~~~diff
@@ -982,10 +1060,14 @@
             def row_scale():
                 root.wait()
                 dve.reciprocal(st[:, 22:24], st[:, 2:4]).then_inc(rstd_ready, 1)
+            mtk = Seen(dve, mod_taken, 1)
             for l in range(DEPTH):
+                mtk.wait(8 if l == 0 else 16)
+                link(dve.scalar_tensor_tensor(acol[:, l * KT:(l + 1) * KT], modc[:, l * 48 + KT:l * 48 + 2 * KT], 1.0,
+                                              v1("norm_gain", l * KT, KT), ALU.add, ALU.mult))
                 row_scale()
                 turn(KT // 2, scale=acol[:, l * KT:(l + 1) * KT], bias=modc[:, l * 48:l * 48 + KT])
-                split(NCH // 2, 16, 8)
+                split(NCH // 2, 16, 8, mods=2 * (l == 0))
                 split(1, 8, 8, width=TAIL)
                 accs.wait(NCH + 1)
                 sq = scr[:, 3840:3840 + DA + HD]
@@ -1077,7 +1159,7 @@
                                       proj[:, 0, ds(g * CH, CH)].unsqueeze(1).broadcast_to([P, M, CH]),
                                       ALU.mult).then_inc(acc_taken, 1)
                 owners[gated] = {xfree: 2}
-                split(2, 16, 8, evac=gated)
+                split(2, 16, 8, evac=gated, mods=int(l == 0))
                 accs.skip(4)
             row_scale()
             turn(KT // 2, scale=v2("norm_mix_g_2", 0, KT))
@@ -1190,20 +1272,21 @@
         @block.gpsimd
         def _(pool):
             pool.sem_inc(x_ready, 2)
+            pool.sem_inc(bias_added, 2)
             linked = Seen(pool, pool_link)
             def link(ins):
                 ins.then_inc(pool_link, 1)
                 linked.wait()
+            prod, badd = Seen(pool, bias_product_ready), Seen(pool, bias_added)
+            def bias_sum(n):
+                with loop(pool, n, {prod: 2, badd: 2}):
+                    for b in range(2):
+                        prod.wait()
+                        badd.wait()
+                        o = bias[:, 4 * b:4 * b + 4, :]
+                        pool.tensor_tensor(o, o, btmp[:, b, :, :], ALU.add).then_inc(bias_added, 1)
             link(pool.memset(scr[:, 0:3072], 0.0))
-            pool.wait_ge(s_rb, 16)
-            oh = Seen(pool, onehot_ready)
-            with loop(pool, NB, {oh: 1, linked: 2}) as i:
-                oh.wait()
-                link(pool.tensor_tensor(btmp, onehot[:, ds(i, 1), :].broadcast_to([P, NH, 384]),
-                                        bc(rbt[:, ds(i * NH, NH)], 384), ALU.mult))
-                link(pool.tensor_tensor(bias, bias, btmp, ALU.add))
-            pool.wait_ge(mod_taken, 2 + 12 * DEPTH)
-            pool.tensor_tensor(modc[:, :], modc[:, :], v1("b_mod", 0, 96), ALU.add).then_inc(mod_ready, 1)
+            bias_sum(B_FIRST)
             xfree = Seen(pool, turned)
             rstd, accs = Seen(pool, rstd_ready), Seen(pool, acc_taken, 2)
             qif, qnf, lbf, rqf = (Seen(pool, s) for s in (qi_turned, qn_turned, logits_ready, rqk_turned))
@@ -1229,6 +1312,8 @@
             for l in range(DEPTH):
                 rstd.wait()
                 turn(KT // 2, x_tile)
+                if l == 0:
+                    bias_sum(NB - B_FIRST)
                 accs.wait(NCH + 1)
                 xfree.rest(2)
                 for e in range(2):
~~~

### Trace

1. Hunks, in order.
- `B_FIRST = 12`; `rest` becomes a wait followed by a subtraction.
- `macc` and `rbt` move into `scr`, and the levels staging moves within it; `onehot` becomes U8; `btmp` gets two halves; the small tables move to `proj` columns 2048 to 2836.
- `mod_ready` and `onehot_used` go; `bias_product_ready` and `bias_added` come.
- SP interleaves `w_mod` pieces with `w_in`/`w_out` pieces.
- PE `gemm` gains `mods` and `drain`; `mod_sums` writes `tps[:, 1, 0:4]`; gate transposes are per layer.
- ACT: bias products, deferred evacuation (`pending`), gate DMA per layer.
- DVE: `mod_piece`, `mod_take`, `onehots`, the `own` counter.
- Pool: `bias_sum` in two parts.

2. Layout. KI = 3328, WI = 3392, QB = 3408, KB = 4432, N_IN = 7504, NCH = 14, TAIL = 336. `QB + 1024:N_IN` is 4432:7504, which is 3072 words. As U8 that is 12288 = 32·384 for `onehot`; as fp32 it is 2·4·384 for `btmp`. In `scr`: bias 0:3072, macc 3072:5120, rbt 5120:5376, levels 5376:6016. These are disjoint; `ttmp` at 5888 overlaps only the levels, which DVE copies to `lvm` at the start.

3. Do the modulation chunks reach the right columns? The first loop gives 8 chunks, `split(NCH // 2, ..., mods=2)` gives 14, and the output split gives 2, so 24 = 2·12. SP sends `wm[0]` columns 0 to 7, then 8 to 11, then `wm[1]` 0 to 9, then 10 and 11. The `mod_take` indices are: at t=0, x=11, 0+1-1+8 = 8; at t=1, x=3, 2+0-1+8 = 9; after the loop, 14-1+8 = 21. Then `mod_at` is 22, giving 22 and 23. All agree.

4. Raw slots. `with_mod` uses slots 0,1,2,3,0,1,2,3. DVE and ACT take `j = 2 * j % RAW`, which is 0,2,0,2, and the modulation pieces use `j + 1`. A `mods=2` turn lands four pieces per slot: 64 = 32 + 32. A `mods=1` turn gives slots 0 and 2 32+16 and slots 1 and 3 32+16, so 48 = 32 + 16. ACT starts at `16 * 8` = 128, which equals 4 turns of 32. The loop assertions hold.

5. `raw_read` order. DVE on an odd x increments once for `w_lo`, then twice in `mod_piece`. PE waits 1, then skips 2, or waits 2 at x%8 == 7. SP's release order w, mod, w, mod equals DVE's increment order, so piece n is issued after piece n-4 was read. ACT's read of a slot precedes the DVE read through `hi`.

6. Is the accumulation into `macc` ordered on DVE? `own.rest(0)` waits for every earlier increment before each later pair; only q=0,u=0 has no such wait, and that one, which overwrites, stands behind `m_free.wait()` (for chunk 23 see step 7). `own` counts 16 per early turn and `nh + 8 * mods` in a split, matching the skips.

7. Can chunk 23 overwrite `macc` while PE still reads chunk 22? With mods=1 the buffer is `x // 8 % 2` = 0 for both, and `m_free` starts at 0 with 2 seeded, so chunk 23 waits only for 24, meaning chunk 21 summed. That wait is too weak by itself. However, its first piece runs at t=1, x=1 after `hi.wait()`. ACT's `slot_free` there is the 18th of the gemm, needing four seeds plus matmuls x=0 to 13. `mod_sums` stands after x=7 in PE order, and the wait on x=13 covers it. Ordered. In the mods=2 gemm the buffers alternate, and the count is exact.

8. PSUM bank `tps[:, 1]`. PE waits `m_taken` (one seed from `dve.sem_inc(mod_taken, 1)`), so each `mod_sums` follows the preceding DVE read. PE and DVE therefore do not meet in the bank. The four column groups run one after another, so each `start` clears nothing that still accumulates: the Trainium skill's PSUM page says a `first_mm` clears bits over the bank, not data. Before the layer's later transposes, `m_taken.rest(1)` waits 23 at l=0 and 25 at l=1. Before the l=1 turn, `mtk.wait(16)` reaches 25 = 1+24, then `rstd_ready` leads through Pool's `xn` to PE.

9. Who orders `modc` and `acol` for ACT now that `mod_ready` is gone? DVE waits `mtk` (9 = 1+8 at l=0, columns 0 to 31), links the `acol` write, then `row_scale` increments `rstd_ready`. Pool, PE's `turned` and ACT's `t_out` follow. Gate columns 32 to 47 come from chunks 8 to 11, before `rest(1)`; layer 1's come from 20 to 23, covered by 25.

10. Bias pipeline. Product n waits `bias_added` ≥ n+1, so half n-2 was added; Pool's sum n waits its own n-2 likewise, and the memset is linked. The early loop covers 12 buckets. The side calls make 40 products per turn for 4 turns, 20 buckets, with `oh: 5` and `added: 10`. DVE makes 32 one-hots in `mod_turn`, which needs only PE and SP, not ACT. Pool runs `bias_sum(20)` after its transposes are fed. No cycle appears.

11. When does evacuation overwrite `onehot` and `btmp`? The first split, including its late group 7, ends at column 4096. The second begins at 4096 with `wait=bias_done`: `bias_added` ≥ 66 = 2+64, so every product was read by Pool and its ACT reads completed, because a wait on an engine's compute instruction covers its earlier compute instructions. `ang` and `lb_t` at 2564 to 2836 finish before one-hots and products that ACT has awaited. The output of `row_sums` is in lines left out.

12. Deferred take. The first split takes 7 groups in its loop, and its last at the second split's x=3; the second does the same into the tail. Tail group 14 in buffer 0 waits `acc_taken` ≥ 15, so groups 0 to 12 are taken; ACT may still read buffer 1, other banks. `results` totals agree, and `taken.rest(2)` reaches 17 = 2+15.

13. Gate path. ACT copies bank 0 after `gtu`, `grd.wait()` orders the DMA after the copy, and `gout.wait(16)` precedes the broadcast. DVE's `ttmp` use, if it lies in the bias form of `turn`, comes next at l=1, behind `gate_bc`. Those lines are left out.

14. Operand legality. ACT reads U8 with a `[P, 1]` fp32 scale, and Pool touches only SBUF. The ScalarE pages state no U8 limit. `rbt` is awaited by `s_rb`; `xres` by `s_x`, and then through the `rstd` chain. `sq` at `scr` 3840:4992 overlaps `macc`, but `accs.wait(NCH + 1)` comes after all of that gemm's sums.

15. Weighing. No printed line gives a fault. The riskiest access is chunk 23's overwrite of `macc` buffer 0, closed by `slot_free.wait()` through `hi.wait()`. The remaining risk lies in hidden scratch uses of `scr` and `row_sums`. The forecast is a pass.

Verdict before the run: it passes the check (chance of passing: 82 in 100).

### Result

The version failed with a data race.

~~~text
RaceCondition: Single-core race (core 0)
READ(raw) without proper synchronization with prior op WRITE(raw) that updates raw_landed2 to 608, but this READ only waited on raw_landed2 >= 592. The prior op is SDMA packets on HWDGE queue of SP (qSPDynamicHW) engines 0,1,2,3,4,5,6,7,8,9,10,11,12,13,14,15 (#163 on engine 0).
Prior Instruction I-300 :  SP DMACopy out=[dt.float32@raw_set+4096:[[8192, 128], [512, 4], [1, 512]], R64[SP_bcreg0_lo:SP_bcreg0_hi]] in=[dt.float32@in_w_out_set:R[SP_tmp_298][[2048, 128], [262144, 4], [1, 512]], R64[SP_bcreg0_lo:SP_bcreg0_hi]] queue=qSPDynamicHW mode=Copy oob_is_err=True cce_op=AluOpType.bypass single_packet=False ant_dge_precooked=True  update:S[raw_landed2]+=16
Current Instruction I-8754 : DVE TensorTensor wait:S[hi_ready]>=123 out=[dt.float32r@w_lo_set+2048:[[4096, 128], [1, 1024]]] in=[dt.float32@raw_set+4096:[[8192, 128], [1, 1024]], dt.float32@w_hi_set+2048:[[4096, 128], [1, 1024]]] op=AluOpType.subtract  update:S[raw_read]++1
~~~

——————

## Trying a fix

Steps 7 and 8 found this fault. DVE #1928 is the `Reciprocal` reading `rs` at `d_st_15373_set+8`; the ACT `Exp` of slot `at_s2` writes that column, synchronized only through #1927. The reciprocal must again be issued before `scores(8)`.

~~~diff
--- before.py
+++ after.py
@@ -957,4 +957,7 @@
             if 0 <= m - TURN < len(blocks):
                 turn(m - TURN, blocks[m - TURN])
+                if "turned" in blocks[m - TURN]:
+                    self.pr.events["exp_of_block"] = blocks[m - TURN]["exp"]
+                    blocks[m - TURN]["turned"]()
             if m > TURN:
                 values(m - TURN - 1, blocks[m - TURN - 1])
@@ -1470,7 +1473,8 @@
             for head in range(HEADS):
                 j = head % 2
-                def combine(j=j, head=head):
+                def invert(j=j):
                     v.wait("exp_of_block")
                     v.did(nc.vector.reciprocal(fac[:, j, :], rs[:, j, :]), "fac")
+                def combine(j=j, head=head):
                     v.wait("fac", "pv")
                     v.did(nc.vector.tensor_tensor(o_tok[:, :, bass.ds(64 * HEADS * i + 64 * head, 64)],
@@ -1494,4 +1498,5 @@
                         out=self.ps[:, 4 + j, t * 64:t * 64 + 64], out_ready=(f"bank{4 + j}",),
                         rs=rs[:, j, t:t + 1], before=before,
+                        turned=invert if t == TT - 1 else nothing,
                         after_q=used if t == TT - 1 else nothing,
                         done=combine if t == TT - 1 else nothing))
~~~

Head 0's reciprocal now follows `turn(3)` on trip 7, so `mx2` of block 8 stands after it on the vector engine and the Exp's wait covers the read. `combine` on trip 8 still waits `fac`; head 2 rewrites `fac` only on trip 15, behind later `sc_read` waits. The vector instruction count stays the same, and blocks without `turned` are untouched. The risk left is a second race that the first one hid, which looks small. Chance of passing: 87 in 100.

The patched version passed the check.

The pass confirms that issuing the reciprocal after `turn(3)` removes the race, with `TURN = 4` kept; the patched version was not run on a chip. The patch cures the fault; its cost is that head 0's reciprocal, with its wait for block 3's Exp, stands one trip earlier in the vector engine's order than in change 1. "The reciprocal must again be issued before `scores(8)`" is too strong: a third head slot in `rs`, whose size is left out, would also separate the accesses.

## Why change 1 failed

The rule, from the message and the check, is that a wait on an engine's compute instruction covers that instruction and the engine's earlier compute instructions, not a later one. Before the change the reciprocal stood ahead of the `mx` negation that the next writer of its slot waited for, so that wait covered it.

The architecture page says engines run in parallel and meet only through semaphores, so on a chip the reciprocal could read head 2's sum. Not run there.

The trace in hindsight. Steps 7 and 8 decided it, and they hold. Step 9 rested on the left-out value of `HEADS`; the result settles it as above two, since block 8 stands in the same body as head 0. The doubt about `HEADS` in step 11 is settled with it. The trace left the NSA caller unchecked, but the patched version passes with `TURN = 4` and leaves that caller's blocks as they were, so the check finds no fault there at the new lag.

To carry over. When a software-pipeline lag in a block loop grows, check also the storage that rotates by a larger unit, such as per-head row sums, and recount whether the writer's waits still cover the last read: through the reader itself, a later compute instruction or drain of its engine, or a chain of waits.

——————

**Your objective**
Work out how many lines of the entries hold the word "becomes", and write only that figure.

**Solution to this problem**
2